__TASK OBJECTIVE__. What number of lines in the entries below include the string "xcount"? Respond with that number alone.

__AVAILABLE RECORDS__.
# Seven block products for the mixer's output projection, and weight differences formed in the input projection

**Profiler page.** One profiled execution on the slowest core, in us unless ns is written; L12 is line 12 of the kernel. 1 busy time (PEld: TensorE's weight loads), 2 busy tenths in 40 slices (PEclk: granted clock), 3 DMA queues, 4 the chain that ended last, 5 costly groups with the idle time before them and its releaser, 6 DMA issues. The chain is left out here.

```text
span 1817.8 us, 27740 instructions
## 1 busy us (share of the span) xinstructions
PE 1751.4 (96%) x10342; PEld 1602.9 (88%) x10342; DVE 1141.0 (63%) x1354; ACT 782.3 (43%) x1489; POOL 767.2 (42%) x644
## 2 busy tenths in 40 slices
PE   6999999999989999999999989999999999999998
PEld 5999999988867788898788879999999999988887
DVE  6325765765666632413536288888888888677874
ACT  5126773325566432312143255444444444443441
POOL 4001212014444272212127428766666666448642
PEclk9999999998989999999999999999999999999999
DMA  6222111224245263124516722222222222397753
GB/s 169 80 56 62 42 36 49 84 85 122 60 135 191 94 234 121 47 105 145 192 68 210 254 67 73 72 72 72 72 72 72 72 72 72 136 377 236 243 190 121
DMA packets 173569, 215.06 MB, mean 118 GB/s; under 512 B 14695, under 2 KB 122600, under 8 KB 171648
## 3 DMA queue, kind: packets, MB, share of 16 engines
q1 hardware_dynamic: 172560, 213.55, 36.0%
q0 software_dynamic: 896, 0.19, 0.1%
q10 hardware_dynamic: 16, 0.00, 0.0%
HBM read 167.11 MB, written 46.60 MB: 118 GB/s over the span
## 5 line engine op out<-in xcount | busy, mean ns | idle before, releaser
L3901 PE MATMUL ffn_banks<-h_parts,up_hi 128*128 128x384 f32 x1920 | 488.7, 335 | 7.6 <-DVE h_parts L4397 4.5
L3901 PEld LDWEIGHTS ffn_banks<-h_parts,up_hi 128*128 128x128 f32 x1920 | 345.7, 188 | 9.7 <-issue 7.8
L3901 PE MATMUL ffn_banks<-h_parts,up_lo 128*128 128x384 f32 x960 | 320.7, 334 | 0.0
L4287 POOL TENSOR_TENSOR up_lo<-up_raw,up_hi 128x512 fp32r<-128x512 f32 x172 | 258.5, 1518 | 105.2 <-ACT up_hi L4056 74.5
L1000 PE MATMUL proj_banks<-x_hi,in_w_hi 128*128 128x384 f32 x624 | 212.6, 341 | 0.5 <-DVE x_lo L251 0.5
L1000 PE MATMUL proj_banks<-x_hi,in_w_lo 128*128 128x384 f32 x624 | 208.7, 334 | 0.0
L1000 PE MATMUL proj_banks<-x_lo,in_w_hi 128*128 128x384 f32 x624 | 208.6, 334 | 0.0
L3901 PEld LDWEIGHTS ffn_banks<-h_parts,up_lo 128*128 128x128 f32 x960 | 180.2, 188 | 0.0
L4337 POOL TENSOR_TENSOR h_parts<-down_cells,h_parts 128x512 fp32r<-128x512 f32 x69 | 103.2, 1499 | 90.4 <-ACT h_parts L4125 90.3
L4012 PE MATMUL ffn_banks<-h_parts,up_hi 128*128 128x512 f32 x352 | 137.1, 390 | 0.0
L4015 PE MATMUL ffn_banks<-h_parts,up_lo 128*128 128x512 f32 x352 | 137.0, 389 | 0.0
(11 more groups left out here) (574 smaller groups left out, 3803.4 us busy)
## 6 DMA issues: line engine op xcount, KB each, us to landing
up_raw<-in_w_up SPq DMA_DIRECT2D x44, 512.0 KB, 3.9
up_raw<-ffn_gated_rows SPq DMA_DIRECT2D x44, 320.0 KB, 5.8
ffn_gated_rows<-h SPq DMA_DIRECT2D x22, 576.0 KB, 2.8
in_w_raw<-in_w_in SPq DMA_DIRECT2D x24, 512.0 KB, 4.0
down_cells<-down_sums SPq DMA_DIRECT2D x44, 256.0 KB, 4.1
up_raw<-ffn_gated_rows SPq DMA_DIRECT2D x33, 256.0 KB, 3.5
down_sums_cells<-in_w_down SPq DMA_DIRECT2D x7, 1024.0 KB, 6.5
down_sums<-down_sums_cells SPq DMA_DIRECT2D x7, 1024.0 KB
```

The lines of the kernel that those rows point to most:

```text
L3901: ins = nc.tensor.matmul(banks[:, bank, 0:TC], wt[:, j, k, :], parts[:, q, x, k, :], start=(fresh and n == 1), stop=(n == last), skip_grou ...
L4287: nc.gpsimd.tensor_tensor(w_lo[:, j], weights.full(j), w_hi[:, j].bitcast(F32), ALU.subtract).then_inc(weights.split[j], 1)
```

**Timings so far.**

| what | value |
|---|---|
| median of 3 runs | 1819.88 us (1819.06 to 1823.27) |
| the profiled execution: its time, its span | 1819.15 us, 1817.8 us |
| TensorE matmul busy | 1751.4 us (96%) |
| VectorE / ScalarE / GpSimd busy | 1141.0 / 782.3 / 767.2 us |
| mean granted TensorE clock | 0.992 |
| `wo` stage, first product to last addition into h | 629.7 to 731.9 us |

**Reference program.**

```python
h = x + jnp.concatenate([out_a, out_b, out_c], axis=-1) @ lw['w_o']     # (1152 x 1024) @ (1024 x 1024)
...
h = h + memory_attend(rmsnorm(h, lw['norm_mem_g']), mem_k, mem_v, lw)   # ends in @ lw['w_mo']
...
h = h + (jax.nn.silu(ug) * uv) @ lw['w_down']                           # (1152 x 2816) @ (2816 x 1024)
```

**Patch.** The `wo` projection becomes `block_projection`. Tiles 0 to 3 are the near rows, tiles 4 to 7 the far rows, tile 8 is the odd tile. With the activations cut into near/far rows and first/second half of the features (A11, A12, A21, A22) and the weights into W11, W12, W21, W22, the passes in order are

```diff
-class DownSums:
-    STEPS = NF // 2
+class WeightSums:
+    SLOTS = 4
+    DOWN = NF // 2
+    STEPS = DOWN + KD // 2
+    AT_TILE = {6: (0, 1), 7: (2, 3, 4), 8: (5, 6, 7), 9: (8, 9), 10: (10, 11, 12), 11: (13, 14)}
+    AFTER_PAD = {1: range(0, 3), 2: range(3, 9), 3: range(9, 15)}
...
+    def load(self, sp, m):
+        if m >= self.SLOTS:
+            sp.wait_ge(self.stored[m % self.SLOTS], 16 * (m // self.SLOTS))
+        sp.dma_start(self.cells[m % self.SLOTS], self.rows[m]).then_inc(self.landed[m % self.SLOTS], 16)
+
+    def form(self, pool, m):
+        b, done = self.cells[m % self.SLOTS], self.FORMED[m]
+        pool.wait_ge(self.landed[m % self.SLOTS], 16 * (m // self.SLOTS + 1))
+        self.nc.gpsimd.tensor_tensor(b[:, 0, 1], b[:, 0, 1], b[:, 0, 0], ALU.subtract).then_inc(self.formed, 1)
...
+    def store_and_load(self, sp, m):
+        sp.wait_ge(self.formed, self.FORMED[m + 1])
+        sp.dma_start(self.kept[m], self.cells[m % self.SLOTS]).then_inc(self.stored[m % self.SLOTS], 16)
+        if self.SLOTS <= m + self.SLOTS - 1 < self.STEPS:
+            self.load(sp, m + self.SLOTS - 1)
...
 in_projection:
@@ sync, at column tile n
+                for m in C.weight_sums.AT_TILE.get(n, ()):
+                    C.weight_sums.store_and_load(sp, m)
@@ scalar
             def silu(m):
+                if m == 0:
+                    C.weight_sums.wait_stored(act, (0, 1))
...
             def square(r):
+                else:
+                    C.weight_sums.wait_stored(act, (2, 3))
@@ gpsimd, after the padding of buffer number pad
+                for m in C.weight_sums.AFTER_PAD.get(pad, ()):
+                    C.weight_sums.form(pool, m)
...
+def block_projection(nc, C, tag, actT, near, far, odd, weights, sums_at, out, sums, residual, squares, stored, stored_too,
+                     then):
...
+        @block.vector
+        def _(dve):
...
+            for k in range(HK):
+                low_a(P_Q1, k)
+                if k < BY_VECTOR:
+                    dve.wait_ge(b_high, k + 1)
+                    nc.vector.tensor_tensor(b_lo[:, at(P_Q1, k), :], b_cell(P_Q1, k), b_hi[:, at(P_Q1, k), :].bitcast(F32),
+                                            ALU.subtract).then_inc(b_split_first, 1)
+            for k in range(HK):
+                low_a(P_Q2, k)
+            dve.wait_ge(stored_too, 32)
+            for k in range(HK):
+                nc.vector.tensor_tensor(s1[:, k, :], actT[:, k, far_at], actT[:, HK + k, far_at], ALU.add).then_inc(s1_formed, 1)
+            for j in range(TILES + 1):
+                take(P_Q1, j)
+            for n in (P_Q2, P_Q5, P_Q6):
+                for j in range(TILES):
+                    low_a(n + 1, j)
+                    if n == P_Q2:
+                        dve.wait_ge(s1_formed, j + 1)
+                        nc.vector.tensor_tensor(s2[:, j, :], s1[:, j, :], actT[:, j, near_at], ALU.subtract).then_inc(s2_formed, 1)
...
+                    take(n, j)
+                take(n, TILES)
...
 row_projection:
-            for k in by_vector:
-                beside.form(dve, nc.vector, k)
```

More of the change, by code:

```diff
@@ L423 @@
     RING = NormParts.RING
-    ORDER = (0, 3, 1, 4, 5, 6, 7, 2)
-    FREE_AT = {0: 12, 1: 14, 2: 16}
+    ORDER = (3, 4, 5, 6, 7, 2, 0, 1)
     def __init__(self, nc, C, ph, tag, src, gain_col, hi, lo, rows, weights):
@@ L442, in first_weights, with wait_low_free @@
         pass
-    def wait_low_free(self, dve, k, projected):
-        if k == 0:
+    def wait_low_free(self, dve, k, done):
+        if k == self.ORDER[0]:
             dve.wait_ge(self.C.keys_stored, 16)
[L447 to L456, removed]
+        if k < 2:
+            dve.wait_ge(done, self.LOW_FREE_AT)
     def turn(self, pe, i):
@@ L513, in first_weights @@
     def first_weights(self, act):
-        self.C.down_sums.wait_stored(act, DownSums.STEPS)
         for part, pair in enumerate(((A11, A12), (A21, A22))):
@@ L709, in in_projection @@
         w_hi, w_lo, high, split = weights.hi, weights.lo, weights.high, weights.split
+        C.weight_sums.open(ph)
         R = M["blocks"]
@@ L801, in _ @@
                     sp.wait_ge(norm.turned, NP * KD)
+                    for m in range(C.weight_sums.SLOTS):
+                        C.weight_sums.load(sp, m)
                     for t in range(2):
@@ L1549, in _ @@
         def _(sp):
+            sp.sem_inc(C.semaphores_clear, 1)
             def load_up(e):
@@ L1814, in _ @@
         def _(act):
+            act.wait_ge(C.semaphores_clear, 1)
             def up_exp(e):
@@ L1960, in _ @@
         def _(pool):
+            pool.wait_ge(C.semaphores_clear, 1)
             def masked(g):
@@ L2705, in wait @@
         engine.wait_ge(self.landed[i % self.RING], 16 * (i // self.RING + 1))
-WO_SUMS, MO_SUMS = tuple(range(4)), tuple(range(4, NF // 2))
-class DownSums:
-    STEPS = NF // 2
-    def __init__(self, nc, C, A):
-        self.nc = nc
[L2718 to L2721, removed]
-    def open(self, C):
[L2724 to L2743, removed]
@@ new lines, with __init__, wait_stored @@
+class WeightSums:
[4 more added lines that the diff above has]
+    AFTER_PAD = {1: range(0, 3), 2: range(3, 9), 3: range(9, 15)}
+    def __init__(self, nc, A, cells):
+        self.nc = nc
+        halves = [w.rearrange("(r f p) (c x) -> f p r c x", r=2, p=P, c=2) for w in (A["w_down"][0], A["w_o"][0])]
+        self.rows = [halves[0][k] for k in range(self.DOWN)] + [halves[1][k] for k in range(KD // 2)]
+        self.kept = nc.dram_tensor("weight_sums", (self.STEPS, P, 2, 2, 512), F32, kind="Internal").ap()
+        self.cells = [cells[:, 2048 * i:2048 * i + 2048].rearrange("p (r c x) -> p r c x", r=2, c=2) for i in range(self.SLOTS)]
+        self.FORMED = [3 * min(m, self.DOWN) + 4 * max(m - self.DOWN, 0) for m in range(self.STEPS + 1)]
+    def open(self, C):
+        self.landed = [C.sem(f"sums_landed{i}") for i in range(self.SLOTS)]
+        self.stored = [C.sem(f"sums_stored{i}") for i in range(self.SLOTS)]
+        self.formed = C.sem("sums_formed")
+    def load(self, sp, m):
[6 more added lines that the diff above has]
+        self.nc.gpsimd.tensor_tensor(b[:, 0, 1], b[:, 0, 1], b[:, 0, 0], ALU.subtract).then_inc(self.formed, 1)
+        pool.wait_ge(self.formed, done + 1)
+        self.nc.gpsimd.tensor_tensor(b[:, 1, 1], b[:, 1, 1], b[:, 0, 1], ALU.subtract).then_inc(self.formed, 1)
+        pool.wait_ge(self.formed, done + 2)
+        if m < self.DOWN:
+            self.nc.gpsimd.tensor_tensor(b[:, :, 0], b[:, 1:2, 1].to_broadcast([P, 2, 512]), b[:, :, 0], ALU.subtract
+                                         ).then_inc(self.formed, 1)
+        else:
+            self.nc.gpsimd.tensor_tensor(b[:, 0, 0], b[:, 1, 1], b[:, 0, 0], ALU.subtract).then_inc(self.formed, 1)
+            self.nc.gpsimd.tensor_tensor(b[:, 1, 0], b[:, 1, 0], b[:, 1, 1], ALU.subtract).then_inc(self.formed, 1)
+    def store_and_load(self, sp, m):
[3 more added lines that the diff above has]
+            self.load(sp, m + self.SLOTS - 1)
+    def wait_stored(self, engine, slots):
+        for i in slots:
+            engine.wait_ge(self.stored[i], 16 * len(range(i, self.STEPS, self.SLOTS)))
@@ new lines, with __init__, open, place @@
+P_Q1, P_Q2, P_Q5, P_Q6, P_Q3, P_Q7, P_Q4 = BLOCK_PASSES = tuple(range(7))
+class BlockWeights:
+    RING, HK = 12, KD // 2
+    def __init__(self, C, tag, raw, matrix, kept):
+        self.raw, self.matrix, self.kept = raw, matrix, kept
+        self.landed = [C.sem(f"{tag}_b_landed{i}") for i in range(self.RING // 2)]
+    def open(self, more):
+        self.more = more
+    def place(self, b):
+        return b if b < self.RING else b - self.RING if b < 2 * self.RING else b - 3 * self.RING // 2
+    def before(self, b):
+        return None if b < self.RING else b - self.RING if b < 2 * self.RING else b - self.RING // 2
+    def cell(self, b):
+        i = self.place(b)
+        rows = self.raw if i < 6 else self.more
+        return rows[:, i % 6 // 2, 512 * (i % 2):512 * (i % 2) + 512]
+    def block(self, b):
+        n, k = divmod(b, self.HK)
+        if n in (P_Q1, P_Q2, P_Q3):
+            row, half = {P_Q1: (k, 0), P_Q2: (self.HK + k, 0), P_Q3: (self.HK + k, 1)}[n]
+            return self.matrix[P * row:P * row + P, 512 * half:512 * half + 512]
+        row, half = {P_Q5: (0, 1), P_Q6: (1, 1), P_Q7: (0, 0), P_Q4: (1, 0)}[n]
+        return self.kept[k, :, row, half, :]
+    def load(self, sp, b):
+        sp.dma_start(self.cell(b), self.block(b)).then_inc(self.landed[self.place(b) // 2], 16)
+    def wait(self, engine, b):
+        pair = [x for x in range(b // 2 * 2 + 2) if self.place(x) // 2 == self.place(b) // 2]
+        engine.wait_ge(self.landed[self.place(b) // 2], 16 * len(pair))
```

__FINISHED TASK__. 2